Repeat exactly, and only, the lines below starting at the line that contains "pr.part((Q, 1), every, (3, 4))" and ending at the line that contains "every, (0, 1, 2, 3))", inclusive of both.

== Segment start ==

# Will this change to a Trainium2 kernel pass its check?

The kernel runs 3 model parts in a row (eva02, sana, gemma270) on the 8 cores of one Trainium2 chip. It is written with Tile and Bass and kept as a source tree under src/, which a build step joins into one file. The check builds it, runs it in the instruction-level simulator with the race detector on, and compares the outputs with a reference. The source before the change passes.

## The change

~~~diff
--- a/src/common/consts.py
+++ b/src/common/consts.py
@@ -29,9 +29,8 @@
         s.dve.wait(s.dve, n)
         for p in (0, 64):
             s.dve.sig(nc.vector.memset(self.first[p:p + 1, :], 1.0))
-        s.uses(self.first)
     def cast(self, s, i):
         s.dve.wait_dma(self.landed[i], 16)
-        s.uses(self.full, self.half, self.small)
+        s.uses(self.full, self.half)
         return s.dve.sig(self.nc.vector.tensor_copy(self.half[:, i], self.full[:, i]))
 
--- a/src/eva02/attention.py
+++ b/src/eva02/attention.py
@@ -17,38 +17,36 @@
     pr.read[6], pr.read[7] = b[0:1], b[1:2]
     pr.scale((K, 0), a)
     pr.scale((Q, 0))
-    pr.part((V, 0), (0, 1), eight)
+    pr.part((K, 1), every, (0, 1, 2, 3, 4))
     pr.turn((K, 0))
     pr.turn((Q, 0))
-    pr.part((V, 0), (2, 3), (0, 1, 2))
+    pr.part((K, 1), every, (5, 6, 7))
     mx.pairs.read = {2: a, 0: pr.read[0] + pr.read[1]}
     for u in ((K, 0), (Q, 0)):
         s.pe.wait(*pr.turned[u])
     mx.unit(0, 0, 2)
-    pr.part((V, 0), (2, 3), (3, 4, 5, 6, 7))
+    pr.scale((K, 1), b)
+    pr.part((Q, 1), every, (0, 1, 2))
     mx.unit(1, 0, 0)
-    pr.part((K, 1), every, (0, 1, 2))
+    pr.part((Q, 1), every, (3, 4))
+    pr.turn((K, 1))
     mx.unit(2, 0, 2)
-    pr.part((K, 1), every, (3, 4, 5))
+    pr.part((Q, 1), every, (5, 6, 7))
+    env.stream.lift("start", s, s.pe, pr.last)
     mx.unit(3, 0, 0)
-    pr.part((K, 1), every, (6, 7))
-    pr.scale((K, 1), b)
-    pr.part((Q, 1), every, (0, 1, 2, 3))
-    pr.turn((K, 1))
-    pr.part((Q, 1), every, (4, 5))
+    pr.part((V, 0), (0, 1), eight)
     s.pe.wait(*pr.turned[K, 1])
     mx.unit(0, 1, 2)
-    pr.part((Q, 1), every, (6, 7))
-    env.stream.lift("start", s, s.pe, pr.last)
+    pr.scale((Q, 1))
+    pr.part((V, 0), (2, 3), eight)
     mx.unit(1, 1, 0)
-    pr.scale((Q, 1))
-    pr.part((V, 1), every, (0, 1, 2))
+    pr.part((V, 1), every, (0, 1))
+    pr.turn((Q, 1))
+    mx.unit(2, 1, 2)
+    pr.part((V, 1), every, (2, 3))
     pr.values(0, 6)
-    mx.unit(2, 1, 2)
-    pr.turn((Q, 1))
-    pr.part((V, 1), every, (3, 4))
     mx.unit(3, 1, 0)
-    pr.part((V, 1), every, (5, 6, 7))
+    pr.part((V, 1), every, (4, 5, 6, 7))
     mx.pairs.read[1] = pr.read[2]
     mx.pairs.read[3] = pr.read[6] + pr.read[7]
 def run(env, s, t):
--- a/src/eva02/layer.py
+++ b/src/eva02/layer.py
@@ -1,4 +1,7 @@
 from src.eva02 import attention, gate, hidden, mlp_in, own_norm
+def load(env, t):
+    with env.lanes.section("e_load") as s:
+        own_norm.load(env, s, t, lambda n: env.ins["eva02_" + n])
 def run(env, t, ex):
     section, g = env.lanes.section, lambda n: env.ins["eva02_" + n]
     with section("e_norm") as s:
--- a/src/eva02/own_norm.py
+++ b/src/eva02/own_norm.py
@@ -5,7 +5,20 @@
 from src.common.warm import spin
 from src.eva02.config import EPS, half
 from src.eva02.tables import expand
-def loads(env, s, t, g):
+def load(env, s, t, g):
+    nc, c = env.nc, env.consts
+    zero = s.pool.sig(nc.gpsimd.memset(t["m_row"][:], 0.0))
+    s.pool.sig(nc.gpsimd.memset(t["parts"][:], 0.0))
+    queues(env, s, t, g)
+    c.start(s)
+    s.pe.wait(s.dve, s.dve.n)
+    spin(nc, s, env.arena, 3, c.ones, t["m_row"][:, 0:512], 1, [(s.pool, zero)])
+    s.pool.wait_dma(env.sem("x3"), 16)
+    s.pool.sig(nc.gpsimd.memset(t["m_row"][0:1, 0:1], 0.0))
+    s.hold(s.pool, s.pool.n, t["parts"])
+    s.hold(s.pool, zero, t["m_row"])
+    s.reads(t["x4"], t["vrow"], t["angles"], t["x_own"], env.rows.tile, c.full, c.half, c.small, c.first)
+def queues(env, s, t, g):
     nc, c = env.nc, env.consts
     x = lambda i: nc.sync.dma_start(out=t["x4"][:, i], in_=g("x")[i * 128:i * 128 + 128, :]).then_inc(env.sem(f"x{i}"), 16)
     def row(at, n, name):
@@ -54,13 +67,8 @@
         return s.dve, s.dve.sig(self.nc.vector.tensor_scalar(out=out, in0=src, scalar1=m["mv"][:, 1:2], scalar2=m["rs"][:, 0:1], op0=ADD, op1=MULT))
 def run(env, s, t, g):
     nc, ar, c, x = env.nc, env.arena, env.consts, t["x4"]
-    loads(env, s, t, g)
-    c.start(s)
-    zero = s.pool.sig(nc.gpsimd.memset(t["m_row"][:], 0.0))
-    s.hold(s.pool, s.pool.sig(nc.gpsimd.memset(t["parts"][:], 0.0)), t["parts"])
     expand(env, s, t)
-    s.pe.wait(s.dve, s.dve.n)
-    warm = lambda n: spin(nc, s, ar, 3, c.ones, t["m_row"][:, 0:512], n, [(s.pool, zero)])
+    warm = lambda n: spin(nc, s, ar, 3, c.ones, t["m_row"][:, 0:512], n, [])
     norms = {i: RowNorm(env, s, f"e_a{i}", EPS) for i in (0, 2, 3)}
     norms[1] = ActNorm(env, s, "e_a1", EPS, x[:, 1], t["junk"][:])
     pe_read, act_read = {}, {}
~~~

== Segment end ==

● SOLVED PROBLEM
+    pr.part((Q, 1), every, (3, 4))
+    pr.turn((K, 1))
     mx.unit(2, 0, 2)
-    pr.part((K, 1), every, (3, 4, 5))
+    pr.part((Q, 1), every, (5, 6, 7))
+    env.stream.lift("start", s, s.pe, pr.last)
     mx.unit(3, 0, 0)
-    pr.part((K, 1), every, (6, 7))
-    pr.scale((K, 1), b)
-    pr.part((Q, 1), every, (0, 1, 2, 3))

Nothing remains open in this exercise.